Exercise directions
In the listing that follows, the lines starting at the one containing "10. The accumulate" and ending at the one containing "11. Pool's position: can" are to be returned exactly, both boundary lines included, and no others.

Input material
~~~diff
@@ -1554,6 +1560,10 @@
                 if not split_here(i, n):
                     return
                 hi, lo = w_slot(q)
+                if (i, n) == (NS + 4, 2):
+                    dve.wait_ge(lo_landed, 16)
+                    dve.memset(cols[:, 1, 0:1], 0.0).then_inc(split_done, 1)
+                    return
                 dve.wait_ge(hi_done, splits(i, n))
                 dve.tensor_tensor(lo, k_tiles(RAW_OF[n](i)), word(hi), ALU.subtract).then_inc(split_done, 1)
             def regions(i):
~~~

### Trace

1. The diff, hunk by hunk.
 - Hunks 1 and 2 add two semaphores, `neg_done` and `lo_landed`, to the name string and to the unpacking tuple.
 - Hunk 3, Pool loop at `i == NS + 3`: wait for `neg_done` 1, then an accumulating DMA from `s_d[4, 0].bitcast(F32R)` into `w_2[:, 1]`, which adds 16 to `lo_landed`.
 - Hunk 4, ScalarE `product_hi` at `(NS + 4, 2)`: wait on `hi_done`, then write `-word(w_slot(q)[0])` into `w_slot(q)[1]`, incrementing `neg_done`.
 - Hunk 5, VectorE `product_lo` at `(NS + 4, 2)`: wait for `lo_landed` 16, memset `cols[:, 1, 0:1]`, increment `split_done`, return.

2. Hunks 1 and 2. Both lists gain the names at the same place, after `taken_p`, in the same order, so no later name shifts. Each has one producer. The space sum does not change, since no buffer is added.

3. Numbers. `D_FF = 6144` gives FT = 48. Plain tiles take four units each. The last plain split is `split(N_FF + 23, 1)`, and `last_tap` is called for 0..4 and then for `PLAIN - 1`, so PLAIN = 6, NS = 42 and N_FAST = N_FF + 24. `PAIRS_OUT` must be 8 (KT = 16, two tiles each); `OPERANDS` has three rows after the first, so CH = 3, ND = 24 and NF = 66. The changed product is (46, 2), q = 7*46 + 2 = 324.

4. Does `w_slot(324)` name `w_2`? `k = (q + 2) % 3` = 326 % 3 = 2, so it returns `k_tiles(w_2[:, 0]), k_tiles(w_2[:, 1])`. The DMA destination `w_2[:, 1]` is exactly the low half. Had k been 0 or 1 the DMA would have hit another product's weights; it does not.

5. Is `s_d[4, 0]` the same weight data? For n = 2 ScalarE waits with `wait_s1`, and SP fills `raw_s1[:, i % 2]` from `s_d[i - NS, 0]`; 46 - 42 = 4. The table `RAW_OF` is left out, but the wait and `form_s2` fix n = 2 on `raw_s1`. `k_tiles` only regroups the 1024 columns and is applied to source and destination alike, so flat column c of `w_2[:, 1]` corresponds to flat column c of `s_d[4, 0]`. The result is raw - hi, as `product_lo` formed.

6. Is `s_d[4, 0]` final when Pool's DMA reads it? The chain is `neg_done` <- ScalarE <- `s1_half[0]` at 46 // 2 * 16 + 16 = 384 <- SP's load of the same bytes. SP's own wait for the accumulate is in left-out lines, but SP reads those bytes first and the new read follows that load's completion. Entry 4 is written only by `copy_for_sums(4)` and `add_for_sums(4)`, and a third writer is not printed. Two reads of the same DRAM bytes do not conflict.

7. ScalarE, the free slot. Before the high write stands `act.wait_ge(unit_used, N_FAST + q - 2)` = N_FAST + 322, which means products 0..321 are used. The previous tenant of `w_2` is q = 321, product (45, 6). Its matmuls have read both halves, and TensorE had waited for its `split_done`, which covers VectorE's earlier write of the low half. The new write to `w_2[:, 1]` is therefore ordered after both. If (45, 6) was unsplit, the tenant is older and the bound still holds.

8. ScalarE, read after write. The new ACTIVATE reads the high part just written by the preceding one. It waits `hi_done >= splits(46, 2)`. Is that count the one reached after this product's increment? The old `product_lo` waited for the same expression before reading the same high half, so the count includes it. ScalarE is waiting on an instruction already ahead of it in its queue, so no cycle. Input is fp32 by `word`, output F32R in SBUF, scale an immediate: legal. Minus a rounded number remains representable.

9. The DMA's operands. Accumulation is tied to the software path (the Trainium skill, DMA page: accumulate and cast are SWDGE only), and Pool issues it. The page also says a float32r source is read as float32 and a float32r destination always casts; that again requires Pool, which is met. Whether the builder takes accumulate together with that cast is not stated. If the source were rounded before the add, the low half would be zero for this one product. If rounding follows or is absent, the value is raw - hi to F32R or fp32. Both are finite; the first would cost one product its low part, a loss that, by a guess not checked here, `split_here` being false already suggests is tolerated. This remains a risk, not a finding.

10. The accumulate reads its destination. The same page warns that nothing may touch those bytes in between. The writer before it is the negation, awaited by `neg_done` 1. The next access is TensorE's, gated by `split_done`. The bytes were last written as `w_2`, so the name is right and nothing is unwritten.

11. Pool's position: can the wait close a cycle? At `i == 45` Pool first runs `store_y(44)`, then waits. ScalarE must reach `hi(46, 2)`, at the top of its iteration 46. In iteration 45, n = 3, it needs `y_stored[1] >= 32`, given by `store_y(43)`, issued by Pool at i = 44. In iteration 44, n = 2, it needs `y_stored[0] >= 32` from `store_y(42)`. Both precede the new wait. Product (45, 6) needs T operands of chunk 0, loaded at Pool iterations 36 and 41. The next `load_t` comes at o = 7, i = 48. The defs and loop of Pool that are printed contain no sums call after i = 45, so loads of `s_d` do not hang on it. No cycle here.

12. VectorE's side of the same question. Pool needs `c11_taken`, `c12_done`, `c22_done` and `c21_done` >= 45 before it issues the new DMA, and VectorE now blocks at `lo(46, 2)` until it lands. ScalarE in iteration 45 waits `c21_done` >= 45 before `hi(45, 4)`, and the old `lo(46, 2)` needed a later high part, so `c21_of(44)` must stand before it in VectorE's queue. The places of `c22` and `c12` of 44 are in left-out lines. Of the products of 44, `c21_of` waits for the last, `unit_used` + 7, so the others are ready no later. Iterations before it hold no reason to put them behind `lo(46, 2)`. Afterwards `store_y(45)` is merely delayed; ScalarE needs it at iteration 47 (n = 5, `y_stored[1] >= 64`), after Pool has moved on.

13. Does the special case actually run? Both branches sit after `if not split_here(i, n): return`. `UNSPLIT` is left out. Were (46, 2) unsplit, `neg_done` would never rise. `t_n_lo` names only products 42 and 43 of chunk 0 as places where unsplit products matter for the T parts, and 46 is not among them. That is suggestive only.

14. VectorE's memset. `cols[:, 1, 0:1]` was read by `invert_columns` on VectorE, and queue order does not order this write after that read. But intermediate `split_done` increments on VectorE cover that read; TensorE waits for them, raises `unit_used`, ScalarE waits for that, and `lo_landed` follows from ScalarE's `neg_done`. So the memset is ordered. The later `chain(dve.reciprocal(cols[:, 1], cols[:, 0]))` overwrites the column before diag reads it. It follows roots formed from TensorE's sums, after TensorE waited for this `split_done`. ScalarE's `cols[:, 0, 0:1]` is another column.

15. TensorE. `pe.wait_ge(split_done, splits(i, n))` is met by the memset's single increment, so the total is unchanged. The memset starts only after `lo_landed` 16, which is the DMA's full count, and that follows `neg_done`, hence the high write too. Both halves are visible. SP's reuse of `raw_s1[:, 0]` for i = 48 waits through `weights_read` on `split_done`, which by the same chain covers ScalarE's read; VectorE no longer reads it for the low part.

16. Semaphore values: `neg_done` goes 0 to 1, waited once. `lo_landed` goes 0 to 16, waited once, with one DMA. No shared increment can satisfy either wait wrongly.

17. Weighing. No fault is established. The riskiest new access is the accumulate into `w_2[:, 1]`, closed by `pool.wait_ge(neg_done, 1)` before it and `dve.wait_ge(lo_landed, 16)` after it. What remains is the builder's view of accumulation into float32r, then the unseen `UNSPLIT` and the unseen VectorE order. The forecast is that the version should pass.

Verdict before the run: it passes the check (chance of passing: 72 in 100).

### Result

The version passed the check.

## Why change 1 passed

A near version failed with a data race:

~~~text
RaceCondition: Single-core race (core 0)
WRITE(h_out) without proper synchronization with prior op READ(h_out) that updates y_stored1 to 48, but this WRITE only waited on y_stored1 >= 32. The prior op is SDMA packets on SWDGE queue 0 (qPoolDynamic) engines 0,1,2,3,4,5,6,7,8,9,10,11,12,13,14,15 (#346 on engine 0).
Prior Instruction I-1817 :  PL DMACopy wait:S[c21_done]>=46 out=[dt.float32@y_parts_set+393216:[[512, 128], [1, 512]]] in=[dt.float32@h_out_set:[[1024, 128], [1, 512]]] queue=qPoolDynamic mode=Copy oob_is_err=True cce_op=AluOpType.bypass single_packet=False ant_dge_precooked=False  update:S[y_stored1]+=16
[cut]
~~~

Written response
10. The accumulate reads its destination. The same page warns that nothing may touch those bytes in between. The writer before it is the negation, awaited by `neg_done` 1. The next access is TensorE's, gated by `split_done`. The bytes were last written as `w_2`, so the name is right and nothing is unwritten.

11. Pool's position: can the wait close a cycle? At `i == 45` Pool first runs `store_y(44)`, then waits. ScalarE must reach `hi(46, 2)`, at the top of its iteration 46. In iteration 45, n = 3, it needs `y_stored[1] >= 32`, given by `store_y(43)`, issued by Pool at i = 44. In iteration 44, n = 2, it needs `y_stored[0] >= 32` from `store_y(42)`. Both precede the new wait. Product (45, 6) needs T operands of chunk 0, loaded at Pool iterations 36 and 41. The next `load_t` comes at o = 7, i = 48. The defs and loop of Pool that are printed contain no sums call after i = 45, so loads of `s_d` do not hang on it. No cycle here.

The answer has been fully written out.